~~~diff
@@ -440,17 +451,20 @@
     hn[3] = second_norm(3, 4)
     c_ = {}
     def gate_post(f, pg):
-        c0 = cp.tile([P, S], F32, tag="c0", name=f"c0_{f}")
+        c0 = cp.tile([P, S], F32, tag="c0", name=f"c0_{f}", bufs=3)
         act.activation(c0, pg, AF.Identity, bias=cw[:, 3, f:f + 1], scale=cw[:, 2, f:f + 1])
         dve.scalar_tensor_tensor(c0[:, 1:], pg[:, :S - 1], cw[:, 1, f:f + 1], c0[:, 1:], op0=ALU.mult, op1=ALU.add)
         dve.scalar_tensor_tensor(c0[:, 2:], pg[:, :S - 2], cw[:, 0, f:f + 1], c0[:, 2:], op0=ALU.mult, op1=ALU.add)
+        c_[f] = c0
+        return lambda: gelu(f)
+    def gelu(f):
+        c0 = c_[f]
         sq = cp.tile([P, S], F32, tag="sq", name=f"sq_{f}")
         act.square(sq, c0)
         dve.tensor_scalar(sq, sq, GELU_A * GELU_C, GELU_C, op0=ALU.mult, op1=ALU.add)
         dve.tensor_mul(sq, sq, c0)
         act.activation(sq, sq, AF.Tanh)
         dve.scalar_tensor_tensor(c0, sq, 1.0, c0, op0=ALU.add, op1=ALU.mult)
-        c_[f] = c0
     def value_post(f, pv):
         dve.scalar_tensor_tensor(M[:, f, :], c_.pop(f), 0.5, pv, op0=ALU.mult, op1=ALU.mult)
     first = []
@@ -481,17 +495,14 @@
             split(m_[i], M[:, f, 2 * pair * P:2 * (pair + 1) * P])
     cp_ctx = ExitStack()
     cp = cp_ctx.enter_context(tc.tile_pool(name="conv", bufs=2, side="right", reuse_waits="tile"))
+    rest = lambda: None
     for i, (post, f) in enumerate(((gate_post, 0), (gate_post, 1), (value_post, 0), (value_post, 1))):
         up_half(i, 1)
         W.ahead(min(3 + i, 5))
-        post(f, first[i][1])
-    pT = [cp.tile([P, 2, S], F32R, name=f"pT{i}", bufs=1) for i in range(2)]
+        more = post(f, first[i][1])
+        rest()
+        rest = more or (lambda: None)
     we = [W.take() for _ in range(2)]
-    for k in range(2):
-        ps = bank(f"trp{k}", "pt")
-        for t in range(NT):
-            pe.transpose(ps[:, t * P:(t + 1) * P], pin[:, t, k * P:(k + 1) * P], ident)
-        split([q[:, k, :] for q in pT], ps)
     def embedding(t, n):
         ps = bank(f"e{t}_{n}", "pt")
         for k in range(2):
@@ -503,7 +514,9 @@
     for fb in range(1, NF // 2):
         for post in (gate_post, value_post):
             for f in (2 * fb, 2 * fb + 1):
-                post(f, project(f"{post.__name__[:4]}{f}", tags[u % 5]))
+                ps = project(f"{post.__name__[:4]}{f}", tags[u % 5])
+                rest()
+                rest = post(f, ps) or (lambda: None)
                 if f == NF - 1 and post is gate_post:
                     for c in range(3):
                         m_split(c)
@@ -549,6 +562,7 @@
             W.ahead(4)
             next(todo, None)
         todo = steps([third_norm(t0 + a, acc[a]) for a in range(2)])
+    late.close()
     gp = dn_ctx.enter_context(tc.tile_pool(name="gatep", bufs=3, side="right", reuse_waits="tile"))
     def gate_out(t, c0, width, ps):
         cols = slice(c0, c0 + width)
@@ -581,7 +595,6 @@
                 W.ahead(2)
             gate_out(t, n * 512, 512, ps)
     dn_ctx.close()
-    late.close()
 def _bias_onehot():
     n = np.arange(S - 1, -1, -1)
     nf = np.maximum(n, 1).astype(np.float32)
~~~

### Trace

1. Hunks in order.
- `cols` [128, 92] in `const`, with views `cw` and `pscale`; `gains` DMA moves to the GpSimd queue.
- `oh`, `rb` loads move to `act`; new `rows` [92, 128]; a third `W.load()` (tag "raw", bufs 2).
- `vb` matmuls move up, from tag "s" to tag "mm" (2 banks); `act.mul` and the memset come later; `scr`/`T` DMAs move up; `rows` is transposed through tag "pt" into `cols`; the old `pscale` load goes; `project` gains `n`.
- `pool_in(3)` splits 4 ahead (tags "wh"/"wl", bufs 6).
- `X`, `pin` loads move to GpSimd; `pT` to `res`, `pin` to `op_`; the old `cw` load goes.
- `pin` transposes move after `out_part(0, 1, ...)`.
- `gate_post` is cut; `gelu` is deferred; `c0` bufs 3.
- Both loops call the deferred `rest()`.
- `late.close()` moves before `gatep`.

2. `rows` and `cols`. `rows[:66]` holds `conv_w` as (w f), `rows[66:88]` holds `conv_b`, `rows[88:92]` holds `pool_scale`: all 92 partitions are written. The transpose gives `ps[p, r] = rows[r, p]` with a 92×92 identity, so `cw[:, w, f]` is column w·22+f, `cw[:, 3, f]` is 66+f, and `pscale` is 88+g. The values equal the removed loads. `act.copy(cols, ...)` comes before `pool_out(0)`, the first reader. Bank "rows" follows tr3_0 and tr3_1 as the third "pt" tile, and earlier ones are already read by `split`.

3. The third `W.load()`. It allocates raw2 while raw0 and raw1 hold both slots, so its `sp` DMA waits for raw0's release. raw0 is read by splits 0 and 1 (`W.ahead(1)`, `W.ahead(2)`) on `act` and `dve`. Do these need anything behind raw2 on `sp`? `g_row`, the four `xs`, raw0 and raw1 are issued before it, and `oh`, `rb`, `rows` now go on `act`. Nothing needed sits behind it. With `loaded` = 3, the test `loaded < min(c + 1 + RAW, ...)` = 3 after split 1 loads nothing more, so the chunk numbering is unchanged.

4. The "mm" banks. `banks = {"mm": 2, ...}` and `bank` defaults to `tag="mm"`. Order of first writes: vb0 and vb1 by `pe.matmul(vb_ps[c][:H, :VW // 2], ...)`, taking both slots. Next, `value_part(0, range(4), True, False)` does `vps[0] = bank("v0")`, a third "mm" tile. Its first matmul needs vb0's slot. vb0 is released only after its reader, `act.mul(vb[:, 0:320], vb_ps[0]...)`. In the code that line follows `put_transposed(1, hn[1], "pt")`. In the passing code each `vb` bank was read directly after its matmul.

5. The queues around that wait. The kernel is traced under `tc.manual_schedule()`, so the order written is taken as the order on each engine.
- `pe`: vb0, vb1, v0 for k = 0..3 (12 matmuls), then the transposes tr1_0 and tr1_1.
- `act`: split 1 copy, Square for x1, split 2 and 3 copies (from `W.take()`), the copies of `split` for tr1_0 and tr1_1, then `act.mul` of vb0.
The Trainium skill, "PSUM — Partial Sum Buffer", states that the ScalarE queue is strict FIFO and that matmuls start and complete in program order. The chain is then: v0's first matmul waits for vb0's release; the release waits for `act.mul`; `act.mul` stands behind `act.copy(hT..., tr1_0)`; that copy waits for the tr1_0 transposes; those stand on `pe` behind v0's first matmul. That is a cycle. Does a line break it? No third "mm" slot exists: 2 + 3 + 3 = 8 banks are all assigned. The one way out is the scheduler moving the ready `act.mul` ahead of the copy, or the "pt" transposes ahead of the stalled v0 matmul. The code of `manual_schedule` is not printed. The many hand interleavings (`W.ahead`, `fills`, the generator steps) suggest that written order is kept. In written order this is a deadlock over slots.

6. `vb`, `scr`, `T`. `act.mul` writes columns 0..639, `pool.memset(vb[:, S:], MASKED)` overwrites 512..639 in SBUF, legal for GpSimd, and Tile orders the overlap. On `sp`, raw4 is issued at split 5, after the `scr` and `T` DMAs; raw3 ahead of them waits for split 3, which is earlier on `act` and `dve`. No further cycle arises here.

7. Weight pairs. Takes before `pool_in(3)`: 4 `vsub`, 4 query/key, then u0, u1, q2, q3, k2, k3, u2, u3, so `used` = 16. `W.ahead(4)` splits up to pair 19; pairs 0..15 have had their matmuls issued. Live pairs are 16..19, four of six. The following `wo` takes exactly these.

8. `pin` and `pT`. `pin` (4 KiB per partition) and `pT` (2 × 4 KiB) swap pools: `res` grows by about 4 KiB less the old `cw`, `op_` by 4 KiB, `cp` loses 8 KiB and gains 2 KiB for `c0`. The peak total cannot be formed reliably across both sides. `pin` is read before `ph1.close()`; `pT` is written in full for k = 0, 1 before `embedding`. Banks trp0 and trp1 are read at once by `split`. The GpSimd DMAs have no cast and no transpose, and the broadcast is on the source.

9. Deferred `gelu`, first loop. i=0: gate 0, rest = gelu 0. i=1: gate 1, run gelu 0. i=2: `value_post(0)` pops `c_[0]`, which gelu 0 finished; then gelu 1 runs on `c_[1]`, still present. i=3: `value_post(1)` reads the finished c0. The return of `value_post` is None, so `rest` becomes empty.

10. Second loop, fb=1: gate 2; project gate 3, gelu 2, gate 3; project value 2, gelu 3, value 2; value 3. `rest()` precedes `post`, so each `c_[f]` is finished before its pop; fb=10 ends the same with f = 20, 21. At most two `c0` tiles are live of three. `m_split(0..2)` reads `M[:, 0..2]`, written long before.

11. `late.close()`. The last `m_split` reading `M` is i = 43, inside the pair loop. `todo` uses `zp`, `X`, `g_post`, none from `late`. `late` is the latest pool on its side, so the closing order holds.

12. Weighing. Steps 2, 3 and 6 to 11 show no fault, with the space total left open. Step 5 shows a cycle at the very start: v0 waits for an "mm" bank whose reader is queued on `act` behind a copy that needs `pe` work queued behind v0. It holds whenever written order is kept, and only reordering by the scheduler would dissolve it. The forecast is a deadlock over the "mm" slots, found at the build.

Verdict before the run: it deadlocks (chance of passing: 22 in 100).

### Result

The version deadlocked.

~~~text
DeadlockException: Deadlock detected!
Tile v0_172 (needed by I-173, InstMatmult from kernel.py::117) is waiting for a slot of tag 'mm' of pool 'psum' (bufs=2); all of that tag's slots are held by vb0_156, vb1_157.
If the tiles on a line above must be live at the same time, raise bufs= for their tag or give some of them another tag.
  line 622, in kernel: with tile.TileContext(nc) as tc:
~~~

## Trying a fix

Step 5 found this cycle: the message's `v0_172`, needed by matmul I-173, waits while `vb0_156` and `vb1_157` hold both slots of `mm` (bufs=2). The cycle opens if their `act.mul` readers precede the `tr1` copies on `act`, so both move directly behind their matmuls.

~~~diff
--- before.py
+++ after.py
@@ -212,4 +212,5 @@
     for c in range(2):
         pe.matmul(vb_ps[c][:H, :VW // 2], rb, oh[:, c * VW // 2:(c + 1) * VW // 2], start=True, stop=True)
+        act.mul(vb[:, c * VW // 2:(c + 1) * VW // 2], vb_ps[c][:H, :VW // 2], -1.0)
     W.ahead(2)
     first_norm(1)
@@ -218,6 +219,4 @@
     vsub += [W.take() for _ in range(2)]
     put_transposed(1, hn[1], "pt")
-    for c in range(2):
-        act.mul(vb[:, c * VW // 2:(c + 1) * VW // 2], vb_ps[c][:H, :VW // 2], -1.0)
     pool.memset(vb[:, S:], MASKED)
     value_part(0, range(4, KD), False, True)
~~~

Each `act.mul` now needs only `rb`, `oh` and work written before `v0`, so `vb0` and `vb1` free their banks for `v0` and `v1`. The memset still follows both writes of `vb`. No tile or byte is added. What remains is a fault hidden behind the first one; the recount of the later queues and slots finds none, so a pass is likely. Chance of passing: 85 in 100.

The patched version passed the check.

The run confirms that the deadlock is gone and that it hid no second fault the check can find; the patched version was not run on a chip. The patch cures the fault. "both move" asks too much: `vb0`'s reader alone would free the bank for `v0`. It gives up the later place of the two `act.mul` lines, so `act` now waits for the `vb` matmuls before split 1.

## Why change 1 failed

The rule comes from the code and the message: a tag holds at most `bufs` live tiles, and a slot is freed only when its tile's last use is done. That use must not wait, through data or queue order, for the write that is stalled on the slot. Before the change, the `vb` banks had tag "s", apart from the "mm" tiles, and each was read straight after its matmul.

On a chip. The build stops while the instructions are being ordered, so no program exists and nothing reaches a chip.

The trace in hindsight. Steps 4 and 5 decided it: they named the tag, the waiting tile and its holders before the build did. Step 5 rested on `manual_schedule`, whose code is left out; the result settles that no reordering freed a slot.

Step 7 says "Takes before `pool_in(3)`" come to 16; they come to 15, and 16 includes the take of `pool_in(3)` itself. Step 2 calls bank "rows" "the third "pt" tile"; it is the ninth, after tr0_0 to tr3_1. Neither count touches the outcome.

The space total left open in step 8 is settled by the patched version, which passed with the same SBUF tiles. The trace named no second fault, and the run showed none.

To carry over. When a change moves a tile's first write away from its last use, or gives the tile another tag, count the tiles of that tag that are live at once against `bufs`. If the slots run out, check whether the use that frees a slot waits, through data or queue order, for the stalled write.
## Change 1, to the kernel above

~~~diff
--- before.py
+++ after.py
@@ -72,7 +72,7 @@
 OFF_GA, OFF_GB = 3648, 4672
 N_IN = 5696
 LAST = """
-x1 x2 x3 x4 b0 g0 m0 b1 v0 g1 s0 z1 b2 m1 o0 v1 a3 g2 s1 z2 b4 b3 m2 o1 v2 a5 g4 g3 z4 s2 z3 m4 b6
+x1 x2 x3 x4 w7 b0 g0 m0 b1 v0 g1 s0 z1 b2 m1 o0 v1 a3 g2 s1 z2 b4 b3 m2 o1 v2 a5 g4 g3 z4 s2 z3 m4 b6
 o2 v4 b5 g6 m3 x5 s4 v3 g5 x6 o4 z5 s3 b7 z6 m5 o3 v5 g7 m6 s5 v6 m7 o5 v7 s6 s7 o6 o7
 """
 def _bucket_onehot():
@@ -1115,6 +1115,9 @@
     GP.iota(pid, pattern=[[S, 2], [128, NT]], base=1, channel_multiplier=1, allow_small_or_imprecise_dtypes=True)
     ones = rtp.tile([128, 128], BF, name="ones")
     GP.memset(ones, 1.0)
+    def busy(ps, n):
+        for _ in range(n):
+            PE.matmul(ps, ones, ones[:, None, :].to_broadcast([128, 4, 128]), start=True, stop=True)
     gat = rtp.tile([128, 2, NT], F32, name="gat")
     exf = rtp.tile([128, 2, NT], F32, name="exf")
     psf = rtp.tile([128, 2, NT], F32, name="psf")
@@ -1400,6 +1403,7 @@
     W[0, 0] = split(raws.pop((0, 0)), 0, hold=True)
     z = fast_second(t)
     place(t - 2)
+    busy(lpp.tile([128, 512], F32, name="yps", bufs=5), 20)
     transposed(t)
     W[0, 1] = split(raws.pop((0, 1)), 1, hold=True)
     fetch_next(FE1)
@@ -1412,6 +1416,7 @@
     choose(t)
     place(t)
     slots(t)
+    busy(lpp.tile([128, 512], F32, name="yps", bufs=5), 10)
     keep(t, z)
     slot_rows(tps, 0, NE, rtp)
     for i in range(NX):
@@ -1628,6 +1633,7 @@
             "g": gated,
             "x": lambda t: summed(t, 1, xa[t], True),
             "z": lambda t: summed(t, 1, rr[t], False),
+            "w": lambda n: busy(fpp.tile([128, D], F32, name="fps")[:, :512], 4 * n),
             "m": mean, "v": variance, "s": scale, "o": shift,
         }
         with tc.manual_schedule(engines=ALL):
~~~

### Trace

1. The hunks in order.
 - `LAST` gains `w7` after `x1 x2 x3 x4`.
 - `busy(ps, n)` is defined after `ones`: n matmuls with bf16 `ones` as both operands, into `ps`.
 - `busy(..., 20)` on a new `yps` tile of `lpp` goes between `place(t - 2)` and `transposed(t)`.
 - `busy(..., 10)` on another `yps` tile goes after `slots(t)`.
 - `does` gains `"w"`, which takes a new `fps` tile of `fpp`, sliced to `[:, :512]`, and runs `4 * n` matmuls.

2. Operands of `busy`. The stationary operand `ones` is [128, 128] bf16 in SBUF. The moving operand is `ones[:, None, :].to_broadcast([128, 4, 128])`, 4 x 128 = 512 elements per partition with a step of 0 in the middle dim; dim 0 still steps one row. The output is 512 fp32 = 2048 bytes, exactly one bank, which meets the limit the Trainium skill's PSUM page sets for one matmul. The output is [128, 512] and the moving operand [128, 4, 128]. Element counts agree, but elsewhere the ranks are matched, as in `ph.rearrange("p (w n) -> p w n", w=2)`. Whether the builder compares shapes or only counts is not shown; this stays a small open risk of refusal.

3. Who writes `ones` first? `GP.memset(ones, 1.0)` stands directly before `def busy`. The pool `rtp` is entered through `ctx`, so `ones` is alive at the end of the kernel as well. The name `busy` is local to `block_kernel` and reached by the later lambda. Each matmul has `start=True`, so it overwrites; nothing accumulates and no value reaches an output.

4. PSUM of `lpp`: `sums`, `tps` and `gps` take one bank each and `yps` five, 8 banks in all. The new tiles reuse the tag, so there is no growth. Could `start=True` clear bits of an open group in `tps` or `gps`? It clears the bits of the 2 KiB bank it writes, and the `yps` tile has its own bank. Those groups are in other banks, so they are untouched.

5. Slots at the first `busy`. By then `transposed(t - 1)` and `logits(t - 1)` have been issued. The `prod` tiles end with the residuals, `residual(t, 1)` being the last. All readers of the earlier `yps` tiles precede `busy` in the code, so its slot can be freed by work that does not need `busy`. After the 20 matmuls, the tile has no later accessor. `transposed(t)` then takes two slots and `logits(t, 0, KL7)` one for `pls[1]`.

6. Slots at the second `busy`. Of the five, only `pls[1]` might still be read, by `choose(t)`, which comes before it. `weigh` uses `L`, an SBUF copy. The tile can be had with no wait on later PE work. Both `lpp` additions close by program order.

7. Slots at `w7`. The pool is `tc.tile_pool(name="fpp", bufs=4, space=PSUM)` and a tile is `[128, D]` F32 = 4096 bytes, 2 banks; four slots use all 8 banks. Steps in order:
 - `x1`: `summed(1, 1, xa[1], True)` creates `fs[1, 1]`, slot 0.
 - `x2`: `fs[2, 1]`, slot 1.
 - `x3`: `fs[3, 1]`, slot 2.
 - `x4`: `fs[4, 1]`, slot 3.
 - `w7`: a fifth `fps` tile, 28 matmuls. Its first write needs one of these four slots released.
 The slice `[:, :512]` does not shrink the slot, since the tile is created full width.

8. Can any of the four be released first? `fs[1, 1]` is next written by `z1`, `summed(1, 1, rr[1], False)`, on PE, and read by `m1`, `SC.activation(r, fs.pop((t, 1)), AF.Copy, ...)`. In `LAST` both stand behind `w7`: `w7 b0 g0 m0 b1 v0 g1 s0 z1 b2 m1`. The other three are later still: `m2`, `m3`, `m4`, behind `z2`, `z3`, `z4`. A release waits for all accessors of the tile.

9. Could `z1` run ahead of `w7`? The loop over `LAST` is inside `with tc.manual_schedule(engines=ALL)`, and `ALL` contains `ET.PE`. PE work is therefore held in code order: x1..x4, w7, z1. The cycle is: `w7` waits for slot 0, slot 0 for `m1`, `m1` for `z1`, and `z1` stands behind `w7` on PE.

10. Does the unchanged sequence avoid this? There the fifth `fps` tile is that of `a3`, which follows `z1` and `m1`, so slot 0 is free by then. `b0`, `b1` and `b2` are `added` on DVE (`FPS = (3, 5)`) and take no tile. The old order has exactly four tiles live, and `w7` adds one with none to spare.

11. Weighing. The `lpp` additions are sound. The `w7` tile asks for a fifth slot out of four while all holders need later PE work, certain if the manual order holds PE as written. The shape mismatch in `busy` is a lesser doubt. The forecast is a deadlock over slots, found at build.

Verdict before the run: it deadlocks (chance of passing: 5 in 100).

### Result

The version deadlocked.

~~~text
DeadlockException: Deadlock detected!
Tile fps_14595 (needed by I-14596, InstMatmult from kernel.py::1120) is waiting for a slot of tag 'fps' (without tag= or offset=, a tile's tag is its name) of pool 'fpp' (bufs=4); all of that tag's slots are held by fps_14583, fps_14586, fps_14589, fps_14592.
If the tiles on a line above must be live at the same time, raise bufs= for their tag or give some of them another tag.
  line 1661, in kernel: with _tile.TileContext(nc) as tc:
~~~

_____

■ WHAT TO DO ■
Give back, word for word, only the lines above from the line holding "cycle arises here." to the line holding "on the source.", both included.

■ SOLUTION FOR THIS PROBLEM ■
6. `vb`, `scr`, `T`. `act.mul` writes columns 0..639, `pool.memset(vb[:, S:], MASKED)` overwrites 512..639 in SBUF, legal for GpSimd, and Tile orders the overlap. On `sp`, raw4 is issued at split 5, after the `scr` and `T` DMAs; raw3 ahead of them waits for split 3, which is earlier on `act` and `dve`. No further cycle arises here.

7. Weight pairs. Takes before `pool_in(3)`: 4 `vsub`, 4 query/key, then u0, u1, q2, q3, k2, k3, u2, u3, so `used` = 16. `W.ahead(4)` splits up to pair 19; pairs 0..15 have had their matmuls issued. Live pairs are 16..19, four of six. The following `wo` takes exactly these.

8. `pin` and `pT`. `pin` (4 KiB per partition) and `pT` (2 × 4 KiB) swap pools: `res` grows by about 4 KiB less the old `cw`, `op_` by 4 KiB, `cp` loses 8 KiB and gains 2 KiB for `c0`. The peak total cannot be formed reliably across both sides. `pin` is read before `ph1.close()`; `pT` is written in full for k = 0, 1 before `embedding`. Banks trp0 and trp1 are read at once by `split`. The GpSimd DMAs have no cast and no transpose, and the broadcast is on the source.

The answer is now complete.